Your task: Look through the records below, and whenever a line contains "lines", copy it.

Collection entries:
++++
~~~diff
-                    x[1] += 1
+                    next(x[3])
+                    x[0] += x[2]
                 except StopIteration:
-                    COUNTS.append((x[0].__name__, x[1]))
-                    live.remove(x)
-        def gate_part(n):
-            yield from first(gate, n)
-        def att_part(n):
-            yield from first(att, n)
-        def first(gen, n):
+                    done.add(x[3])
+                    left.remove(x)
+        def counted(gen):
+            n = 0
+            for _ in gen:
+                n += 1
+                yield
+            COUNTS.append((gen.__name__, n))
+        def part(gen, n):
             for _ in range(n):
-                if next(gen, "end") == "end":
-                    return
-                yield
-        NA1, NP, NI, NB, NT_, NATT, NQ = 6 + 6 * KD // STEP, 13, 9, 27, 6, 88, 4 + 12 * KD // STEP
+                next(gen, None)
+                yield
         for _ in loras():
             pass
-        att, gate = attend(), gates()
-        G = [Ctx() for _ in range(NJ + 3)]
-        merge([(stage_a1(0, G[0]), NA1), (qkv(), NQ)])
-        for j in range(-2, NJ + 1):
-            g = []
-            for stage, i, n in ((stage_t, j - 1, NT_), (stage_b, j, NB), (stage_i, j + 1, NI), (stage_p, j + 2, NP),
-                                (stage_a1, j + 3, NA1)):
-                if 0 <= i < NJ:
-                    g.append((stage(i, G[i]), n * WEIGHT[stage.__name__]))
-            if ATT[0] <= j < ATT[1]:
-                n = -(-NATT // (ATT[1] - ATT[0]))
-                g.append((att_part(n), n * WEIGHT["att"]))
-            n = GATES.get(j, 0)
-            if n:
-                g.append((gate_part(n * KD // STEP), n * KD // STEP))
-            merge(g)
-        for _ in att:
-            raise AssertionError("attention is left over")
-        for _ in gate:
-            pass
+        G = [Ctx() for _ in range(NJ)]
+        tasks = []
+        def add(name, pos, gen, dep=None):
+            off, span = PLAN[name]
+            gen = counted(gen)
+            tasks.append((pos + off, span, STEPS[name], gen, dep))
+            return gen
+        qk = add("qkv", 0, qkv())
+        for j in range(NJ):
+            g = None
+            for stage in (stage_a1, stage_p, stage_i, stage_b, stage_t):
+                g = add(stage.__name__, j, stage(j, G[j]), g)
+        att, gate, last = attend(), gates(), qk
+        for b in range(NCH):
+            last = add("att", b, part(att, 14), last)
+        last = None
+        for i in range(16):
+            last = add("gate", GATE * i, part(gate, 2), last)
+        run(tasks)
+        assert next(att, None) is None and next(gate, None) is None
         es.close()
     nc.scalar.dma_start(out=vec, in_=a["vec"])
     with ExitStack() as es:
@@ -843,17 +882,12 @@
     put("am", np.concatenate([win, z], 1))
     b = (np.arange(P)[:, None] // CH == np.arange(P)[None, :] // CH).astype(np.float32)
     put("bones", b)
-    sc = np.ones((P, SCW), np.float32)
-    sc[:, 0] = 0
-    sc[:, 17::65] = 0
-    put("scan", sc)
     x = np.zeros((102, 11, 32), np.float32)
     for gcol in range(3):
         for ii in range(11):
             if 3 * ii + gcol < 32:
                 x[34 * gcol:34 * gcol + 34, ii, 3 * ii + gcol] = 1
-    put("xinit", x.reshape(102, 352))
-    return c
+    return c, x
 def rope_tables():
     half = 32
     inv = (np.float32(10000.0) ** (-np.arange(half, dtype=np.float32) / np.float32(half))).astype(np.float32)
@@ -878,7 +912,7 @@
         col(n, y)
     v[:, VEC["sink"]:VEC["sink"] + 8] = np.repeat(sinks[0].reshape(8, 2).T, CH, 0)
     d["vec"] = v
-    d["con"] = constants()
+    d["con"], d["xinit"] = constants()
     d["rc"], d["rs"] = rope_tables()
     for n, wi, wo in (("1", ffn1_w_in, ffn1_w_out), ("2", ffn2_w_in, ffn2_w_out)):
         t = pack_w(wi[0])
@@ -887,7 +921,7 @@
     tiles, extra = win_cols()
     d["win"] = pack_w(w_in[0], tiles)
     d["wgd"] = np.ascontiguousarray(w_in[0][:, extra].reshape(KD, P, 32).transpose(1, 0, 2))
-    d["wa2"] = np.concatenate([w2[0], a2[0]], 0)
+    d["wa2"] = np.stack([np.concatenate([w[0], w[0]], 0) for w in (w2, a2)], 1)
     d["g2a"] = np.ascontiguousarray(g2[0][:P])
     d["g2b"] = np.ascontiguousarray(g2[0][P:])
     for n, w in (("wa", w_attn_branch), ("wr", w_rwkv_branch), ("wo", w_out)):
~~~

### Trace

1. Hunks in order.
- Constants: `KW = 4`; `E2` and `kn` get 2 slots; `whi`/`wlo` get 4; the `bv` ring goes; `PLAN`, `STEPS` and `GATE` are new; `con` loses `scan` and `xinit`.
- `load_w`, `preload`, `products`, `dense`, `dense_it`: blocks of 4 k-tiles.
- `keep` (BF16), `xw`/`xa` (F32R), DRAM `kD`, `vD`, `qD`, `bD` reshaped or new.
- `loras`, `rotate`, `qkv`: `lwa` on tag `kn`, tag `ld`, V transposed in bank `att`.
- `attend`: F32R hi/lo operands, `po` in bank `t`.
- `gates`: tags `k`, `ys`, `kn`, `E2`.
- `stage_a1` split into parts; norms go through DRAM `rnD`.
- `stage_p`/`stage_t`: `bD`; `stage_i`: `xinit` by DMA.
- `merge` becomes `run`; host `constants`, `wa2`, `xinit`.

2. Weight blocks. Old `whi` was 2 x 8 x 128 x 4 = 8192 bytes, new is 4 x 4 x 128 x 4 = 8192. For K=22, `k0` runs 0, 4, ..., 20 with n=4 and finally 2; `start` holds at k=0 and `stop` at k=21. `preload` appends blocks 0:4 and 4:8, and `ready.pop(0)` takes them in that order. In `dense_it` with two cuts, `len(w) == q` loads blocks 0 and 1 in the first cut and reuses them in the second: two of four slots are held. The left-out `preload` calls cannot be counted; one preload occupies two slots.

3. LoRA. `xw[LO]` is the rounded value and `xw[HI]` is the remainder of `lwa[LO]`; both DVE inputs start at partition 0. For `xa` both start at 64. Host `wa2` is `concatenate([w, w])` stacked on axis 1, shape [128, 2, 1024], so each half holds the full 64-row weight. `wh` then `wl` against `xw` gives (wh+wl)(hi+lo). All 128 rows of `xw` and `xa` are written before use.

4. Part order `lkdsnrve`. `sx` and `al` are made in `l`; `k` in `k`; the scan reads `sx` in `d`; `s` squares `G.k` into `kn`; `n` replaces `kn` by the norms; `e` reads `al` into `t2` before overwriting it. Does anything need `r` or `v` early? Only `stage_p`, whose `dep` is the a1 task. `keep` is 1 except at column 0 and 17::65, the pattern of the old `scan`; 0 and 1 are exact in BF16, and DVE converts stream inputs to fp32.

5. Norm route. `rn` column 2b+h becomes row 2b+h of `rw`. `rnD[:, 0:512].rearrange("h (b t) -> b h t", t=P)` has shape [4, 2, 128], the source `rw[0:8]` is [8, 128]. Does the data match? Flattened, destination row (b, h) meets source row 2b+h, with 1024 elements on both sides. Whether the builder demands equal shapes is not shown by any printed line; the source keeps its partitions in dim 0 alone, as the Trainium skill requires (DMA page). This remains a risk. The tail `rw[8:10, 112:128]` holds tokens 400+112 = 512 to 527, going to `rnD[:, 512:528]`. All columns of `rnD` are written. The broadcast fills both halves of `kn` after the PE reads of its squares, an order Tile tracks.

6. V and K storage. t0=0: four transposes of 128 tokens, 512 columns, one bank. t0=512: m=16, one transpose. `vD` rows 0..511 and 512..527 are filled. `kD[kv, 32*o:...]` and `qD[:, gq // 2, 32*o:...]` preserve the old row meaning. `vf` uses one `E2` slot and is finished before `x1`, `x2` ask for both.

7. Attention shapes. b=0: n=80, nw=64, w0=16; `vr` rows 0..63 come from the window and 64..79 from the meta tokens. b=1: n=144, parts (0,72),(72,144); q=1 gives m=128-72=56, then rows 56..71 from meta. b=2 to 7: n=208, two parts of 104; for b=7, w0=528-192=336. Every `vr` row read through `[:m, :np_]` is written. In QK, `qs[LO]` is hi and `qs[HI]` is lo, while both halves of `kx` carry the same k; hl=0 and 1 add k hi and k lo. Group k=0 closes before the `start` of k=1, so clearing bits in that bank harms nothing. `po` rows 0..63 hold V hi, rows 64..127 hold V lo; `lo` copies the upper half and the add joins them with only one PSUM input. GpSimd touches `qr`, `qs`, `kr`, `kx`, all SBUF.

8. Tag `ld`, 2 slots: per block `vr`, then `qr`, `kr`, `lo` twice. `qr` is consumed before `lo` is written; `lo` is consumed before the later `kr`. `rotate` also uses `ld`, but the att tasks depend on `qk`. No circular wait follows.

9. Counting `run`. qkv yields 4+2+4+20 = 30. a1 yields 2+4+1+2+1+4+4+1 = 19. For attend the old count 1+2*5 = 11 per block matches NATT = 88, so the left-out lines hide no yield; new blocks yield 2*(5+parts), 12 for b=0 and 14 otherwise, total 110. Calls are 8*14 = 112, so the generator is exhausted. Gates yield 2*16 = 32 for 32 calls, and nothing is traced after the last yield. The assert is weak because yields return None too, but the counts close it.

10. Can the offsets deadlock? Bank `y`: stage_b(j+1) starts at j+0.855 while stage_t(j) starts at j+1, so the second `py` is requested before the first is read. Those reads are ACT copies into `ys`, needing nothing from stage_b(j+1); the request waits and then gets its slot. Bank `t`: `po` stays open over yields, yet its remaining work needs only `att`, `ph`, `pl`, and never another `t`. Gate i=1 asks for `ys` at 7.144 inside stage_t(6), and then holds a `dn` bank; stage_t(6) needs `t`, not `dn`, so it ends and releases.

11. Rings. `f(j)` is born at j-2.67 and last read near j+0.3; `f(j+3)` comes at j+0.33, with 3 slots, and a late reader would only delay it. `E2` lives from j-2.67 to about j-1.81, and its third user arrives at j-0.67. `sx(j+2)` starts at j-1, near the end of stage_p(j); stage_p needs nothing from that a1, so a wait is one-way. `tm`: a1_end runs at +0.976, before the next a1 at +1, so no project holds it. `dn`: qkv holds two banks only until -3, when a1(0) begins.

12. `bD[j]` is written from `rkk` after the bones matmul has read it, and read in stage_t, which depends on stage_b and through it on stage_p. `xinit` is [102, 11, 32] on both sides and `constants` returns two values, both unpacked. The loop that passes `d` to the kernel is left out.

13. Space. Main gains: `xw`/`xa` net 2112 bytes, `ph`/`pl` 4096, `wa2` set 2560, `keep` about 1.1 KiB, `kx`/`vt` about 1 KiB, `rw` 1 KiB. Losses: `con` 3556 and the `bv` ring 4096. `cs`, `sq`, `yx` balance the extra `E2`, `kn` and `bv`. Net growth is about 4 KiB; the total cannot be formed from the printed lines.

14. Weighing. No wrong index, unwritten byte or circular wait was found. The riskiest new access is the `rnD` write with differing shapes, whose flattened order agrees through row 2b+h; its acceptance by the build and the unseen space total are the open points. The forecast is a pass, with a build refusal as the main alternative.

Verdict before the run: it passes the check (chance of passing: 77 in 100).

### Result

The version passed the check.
++++
Written reply:
9. Counting `run`. qkv yields 4+2+4+20 = 30. a1 yields 2+4+1+2+1+4+4+1 = 19. For attend the old count 1+2*5 = 11 per block matches NATT = 88, so the left-out lines hide no yield; new blocks yield 2*(5+parts), 12 for b=0 and 14 otherwise, total 110. Calls are 8*14 = 112, so the generator is exhausted. Gates yield 2*16 = 32 for 32 calls, and nothing is traced after the last yield. The assert is weak because yields return None too, but the counts close it.
13. Space. Main gains: `xw`/`xa` net 2112 bytes, `ph`/`pl` 4096, `wa2` set 2560, `keep` about 1.1 KiB, `kx`/`vt` about 1 KiB, `rw` 1 KiB. Losses: `con` 3556 and the `bv` ring 4096. `cs`, `sq`, `yx` balance the extra `E2`, `kn` and `bv`. Net growth is about 4 KiB; the total cannot be formed from the printed lines.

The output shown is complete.